Supplied records START
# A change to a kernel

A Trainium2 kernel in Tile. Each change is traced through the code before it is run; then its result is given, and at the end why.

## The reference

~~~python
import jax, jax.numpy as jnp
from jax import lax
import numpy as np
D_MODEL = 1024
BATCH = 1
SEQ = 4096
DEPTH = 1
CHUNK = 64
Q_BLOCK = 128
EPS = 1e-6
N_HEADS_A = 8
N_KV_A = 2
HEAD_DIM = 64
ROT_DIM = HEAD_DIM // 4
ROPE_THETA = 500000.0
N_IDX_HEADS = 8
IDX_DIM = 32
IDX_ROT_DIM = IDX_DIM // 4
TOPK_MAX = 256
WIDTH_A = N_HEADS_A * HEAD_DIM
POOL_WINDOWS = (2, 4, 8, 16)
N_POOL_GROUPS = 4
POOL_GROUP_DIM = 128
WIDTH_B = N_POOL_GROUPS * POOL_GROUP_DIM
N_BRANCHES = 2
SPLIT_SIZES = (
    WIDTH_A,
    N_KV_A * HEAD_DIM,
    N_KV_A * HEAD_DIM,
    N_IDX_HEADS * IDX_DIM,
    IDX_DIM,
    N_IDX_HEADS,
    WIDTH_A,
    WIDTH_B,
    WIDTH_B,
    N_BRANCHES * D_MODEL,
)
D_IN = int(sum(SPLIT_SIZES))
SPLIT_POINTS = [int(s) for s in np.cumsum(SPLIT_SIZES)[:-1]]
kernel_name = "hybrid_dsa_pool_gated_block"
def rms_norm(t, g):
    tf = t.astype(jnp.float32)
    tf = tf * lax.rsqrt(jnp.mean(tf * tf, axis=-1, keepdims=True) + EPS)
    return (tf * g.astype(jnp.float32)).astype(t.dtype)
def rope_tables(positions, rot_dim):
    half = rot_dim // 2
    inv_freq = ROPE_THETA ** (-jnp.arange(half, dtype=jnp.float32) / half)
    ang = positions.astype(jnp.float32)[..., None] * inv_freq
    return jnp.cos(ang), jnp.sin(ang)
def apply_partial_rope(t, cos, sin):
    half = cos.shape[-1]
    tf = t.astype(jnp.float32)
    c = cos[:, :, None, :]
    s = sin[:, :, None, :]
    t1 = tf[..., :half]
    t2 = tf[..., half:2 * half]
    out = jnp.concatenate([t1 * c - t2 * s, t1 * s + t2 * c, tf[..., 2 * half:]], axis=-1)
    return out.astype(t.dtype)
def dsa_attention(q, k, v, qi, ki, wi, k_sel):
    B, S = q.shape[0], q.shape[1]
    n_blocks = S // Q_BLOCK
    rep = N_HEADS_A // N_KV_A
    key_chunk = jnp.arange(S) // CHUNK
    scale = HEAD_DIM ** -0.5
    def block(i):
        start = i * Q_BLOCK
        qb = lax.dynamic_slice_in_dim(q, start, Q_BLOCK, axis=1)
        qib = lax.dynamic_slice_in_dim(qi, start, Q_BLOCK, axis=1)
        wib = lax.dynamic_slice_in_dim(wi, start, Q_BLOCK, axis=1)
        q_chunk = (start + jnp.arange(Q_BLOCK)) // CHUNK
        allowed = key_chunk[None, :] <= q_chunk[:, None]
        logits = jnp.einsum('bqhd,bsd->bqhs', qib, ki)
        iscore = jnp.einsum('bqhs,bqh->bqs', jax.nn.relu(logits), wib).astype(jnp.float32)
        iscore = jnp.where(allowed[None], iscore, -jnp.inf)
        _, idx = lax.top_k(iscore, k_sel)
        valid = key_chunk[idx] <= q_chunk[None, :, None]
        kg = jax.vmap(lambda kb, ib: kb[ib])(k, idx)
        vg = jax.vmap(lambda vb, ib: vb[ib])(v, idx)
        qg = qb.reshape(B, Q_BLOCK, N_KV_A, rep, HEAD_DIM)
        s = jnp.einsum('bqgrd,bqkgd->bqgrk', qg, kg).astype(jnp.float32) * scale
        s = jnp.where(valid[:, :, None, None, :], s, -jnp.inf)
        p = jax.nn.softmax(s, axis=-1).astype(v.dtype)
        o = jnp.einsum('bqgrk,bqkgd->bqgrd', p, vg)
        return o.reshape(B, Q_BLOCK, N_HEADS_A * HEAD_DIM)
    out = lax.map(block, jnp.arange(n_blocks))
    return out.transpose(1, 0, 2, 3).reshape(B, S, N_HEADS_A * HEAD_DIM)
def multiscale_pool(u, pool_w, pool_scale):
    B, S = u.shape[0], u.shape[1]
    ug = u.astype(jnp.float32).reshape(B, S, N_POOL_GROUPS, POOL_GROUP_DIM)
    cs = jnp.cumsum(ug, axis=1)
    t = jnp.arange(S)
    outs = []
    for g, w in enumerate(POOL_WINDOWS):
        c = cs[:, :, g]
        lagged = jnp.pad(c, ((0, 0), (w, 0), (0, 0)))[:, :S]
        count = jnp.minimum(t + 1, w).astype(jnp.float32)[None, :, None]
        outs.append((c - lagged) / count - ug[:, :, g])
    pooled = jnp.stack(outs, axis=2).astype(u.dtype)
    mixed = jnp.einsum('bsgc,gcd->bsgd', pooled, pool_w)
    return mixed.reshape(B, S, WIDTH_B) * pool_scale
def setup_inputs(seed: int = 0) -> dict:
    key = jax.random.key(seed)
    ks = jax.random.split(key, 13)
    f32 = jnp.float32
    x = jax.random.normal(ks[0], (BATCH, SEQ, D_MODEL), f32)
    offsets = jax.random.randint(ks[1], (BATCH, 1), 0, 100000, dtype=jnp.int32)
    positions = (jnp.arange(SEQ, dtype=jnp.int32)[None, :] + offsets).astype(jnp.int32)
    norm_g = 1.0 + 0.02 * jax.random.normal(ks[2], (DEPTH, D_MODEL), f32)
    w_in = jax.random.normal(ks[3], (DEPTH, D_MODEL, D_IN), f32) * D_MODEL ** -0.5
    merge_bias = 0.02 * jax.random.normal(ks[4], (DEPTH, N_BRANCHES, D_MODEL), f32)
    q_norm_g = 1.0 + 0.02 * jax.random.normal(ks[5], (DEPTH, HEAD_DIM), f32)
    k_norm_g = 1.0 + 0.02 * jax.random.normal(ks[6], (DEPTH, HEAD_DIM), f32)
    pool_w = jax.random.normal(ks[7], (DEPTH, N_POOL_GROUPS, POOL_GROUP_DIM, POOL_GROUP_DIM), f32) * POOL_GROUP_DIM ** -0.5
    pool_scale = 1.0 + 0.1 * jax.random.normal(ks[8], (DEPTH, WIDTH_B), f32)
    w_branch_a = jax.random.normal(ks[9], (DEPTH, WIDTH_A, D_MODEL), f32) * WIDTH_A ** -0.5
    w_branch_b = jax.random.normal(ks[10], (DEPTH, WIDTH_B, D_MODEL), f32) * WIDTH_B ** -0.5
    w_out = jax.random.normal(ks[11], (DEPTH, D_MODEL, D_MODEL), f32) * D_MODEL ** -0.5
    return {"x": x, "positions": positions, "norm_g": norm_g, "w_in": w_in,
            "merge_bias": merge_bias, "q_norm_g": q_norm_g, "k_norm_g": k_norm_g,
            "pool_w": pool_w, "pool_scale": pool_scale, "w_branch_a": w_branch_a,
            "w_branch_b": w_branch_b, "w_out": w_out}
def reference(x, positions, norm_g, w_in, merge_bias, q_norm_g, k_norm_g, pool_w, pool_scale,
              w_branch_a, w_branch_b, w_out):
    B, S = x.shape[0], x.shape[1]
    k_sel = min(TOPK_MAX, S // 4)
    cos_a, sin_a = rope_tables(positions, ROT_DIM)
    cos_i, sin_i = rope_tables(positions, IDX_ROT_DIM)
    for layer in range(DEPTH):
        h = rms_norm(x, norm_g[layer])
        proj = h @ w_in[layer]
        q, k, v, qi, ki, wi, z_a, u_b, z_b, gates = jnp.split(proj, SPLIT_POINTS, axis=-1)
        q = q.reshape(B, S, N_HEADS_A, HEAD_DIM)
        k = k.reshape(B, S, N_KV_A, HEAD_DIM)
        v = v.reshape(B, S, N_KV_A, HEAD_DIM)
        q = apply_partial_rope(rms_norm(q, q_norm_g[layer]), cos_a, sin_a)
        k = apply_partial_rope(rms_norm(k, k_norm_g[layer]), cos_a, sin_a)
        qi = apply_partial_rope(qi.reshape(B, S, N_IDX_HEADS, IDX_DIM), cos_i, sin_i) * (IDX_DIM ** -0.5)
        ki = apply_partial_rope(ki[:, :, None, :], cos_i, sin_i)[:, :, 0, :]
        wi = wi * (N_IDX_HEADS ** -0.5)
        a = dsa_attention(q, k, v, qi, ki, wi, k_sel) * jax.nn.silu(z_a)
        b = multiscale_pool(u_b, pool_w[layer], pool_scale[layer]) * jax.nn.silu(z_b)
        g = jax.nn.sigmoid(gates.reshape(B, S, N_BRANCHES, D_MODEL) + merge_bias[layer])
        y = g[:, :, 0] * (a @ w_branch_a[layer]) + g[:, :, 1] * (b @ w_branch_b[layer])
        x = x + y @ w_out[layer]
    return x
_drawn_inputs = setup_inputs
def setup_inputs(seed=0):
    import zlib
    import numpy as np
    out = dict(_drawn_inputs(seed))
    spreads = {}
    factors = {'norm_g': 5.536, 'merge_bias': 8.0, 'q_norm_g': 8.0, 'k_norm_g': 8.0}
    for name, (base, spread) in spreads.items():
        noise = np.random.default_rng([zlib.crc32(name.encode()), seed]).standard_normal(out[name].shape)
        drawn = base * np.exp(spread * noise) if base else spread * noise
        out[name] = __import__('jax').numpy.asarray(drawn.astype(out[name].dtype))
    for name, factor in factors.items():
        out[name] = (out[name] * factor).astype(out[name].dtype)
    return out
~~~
Supplied records END
- [The problem]:
Of the lines above, retype only those from the line containing "s = jnp.einsum('bqgrd,bqkgd->bqgrk', qg, kg).astype(jnp.float32)" through the line containing "q_norm_g = 1.0", including both, exactly.

- [Answer for this exercise]:
        s = jnp.einsum('bqgrd,bqkgd->bqgrk', qg, kg).astype(jnp.float32) * scale
        s = jnp.where(valid[:, :, None, None, :], s, -jnp.inf)
        p = jax.nn.softmax(s, axis=-1).astype(v.dtype)
        o = jnp.einsum('bqgrk,bqkgd->bqgrd', p, vg)
        return o.reshape(B, Q_BLOCK, N_HEADS_A * HEAD_DIM)
    out = lax.map(block, jnp.arange(n_blocks))
    return out.transpose(1, 0, 2, 3).reshape(B, S, N_HEADS_A * HEAD_DIM)
def multiscale_pool(u, pool_w, pool_scale):
    B, S = u.shape[0], u.shape[1]
    ug = u.astype(jnp.float32).reshape(B, S, N_POOL_GROUPS, POOL_GROUP_DIM)
    cs = jnp.cumsum(ug, axis=1)
    t = jnp.arange(S)
    outs = []
    for g, w in enumerate(POOL_WINDOWS):
        c = cs[:, :, g]
        lagged = jnp.pad(c, ((0, 0), (w, 0), (0, 0)))[:, :S]
        count = jnp.minimum(t + 1, w).astype(jnp.float32)[None, :, None]
        outs.append((c - lagged) / count - ug[:, :, g])
    pooled = jnp.stack(outs, axis=2).astype(u.dtype)
    mixed = jnp.einsum('bsgc,gcd->bsgd', pooled, pool_w)
    return mixed.reshape(B, S, WIDTH_B) * pool_scale
def setup_inputs(seed: int = 0) -> dict:
    key = jax.random.key(seed)
    ks = jax.random.split(key, 13)
    f32 = jnp.float32
    x = jax.random.normal(ks[0], (BATCH, SEQ, D_MODEL), f32)
    offsets = jax.random.randint(ks[1], (BATCH, 1), 0, 100000, dtype=jnp.int32)
    positions = (jnp.arange(SEQ, dtype=jnp.int32)[None, :] + offsets).astype(jnp.int32)
    norm_g = 1.0 + 0.02 * jax.random.normal(ks[2], (DEPTH, D_MODEL), f32)
    w_in = jax.random.normal(ks[3], (DEPTH, D_MODEL, D_IN), f32) * D_MODEL ** -0.5
    merge_bias = 0.02 * jax.random.normal(ks[4], (DEPTH, N_BRANCHES, D_MODEL), f32)
    q_norm_g = 1.0 + 0.02 * jax.random.normal(ks[5], (DEPTH, HEAD_DIM), f32)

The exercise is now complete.